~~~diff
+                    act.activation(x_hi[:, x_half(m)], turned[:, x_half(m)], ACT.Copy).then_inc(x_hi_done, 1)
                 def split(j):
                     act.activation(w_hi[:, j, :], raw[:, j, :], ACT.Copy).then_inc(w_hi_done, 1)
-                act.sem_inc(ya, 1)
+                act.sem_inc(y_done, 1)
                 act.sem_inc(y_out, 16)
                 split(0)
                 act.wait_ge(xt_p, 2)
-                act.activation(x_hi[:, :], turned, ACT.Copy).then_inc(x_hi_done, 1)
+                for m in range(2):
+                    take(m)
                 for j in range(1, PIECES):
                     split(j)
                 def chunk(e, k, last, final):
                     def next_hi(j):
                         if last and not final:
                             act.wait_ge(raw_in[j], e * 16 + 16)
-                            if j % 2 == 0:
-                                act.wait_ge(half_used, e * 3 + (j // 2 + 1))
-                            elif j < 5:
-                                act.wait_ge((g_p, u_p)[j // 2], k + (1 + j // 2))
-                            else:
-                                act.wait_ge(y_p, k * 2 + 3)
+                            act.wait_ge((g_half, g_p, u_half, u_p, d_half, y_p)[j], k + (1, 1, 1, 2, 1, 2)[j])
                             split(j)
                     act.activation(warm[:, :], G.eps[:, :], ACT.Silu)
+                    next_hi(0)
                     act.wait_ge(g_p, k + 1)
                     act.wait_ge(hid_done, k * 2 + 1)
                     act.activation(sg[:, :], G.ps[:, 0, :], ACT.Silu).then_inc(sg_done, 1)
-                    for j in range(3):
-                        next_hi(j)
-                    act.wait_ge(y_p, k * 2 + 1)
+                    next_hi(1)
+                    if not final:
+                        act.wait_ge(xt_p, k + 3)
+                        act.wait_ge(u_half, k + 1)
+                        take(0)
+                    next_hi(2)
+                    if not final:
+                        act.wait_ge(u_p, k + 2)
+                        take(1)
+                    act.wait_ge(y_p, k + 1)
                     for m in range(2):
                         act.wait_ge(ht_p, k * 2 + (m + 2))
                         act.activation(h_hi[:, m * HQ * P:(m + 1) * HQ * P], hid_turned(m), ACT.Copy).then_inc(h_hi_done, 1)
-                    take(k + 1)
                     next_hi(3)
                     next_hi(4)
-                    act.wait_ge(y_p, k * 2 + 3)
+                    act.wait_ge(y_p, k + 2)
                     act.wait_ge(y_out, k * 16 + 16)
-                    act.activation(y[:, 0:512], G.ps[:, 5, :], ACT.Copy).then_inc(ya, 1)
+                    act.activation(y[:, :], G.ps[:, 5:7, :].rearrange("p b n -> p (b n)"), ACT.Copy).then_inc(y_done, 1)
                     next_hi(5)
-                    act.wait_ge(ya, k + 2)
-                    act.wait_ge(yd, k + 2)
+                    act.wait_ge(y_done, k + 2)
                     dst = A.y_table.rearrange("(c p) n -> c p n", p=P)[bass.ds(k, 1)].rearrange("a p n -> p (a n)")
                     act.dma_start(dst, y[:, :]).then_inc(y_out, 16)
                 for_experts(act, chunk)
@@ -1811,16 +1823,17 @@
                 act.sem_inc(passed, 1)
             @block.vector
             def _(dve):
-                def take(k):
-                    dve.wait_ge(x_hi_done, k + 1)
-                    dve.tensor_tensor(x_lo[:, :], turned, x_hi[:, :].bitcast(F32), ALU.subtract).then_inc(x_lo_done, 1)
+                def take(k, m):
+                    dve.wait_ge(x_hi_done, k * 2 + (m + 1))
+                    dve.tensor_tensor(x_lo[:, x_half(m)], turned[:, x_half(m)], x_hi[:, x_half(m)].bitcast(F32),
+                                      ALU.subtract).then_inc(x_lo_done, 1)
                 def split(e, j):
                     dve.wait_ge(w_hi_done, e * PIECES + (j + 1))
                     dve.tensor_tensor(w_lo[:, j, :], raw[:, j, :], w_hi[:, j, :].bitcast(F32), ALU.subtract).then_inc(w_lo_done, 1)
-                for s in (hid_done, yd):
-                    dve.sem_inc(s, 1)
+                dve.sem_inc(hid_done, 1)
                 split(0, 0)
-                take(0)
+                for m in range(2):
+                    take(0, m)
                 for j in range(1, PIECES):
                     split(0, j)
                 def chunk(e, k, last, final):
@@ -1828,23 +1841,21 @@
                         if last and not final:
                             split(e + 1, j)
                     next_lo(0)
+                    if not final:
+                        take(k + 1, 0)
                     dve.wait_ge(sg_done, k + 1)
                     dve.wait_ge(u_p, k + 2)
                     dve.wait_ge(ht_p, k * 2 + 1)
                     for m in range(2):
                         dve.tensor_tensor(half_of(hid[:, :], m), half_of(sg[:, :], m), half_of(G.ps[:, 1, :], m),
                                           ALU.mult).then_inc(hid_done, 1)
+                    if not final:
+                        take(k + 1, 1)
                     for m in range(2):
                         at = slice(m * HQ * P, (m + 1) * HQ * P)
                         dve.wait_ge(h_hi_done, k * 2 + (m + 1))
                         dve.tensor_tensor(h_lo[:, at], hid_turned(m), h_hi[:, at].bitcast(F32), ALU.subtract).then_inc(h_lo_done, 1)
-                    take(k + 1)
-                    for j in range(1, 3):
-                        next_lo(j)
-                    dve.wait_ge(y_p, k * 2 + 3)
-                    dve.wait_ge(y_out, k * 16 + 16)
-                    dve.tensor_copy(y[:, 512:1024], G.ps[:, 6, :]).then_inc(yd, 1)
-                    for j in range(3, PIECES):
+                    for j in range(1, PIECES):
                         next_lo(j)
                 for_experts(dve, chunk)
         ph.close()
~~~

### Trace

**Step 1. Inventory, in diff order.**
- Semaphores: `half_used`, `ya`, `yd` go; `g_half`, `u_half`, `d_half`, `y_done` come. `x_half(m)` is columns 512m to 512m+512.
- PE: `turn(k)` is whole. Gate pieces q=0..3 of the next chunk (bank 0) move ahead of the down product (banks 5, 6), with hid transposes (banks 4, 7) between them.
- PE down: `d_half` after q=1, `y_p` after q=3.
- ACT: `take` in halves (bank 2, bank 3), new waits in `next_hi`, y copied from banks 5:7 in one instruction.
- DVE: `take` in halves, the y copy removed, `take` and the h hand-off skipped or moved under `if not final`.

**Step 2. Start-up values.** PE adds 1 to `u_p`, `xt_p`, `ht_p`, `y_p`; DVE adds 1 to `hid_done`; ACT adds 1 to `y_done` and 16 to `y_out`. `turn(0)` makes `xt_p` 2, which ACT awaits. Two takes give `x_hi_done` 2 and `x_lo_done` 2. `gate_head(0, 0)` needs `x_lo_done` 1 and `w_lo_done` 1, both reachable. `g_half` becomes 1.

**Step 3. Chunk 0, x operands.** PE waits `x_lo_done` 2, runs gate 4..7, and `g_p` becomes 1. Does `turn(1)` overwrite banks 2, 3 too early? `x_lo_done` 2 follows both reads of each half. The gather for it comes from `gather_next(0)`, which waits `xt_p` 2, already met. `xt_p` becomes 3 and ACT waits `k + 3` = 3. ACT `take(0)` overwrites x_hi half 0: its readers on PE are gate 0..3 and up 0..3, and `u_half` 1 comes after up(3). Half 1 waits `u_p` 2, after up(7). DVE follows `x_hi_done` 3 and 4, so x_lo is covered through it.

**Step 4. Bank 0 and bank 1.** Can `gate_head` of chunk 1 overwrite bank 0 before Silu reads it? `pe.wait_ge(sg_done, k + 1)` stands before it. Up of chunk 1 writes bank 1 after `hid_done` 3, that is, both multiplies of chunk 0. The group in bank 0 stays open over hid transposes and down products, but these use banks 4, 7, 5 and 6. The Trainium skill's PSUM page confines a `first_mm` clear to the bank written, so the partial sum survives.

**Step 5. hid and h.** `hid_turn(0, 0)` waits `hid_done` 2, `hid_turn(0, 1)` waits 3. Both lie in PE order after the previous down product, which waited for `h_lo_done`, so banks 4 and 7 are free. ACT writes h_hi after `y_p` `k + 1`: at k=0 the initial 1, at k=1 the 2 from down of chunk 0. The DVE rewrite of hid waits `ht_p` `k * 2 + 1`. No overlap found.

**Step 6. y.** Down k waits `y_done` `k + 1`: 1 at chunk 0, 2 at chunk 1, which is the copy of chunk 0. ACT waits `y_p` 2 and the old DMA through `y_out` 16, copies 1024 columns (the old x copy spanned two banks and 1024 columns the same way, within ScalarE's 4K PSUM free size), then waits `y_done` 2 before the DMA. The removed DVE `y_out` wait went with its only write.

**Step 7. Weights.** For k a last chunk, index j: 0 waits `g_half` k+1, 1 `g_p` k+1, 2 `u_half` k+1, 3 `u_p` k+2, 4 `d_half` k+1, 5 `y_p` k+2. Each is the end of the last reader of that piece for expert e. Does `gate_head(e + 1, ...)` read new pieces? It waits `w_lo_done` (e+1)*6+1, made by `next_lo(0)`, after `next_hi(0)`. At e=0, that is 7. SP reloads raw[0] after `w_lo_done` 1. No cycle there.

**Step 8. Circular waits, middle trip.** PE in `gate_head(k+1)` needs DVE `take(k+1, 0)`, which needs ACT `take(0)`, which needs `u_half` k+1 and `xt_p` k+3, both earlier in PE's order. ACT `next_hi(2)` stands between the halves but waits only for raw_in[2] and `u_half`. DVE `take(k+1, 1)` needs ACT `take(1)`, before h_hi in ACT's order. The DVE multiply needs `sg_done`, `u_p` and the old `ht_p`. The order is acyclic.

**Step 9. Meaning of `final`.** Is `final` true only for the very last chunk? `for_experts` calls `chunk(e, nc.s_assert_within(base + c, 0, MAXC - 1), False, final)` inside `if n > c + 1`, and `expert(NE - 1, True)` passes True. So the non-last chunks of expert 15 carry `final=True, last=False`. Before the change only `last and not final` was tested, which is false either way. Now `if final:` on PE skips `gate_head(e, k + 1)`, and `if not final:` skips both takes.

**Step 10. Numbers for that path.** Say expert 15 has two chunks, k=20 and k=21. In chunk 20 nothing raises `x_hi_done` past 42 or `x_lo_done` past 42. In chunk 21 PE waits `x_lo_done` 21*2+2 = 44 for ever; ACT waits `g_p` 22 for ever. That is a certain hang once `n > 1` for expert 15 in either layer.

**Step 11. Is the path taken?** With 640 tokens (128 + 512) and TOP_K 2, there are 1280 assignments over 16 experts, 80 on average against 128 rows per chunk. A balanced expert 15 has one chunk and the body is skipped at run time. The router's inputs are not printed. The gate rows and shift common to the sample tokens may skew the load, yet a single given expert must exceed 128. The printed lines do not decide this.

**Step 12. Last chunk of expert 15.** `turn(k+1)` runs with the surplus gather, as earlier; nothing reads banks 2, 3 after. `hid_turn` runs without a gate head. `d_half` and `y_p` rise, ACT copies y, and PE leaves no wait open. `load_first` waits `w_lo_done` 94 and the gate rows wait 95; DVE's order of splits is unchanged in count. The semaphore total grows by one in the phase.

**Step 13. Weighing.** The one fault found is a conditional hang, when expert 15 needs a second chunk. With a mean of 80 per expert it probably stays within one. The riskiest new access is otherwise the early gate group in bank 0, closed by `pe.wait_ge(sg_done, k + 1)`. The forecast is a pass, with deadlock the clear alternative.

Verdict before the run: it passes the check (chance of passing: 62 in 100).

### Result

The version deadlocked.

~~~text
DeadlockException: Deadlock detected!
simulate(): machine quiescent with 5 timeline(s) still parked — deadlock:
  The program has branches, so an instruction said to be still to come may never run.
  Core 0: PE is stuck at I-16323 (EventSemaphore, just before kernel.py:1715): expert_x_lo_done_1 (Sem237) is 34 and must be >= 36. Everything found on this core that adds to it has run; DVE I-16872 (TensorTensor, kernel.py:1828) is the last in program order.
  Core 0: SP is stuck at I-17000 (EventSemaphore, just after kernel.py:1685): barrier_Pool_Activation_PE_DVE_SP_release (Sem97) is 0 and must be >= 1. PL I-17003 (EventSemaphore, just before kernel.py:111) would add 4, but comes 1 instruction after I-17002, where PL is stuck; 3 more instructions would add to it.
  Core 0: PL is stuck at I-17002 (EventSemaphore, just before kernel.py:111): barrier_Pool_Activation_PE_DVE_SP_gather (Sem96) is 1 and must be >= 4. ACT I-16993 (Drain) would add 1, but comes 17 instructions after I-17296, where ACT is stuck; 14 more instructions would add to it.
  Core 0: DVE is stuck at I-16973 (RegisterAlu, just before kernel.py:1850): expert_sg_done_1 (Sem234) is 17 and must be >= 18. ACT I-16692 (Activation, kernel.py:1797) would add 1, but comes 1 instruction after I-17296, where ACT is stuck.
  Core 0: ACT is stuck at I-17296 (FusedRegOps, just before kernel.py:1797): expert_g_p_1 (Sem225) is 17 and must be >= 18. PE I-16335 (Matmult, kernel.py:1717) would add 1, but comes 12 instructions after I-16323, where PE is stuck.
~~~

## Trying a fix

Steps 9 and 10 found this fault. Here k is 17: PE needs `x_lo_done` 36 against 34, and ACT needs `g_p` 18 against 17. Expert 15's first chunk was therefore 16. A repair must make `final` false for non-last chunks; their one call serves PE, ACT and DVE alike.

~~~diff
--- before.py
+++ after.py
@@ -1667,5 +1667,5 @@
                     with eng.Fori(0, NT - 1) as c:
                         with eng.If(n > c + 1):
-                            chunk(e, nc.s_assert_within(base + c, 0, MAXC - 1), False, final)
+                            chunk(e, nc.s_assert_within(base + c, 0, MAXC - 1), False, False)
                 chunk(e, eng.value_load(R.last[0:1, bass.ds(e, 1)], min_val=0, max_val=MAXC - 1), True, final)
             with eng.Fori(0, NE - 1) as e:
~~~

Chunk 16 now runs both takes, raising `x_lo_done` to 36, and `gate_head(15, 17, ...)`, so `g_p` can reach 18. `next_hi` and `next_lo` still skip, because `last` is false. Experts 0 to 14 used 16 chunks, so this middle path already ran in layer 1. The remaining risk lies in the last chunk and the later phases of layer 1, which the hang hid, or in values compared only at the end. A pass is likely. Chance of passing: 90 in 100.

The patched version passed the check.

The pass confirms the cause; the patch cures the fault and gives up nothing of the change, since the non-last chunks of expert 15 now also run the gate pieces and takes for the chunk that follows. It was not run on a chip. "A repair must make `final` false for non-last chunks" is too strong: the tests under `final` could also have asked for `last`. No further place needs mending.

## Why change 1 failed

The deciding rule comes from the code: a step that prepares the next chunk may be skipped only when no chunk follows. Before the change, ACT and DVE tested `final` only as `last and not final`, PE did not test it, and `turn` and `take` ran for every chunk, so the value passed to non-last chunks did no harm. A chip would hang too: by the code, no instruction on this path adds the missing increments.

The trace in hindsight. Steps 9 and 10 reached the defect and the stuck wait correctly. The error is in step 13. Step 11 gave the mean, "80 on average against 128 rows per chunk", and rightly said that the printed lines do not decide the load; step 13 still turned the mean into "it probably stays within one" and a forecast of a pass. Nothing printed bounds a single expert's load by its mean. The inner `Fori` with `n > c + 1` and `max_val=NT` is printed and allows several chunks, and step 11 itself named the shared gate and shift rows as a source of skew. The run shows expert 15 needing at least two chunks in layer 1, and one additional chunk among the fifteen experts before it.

····················

* [TASK TO COMPLETE]
For this exercise, repeat exactly the lines of the data above from the one with "No cycle there." down to the one with "order is acyclic.", both end lines included.

* [TASK RESULT]
**Step 7. Weights.** For k a last chunk, index j: 0 waits `g_half` k+1, 1 `g_p` k+1, 2 `u_half` k+1, 3 `u_p` k+2, 4 `d_half` k+1, 5 `y_p` k+2. Each is the end of the last reader of that piece for expert e. Does `gate_head(e + 1, ...)` read new pieces? It waits `w_lo_done` (e+1)*6+1, made by `next_lo(0)`, after `next_hi(0)`. At e=0, that is 7. SP reloads raw[0] after `w_lo_done` 1. No cycle there.

**Step 8. Circular waits, middle trip.** PE in `gate_head(k+1)` needs DVE `take(k+1, 0)`, which needs ACT `take(0)`, which needs `u_half` k+1 and `xt_p` k+3, both earlier in PE's order. ACT `next_hi(2)` stands between the halves but waits only for raw_in[2] and `u_half`. DVE `take(k+1, 1)` needs ACT `take(1)`, before h_hi in ACT's order. The DVE multiply needs `sg_done`, `u_p` and the old `ht_p`. The order is acyclic.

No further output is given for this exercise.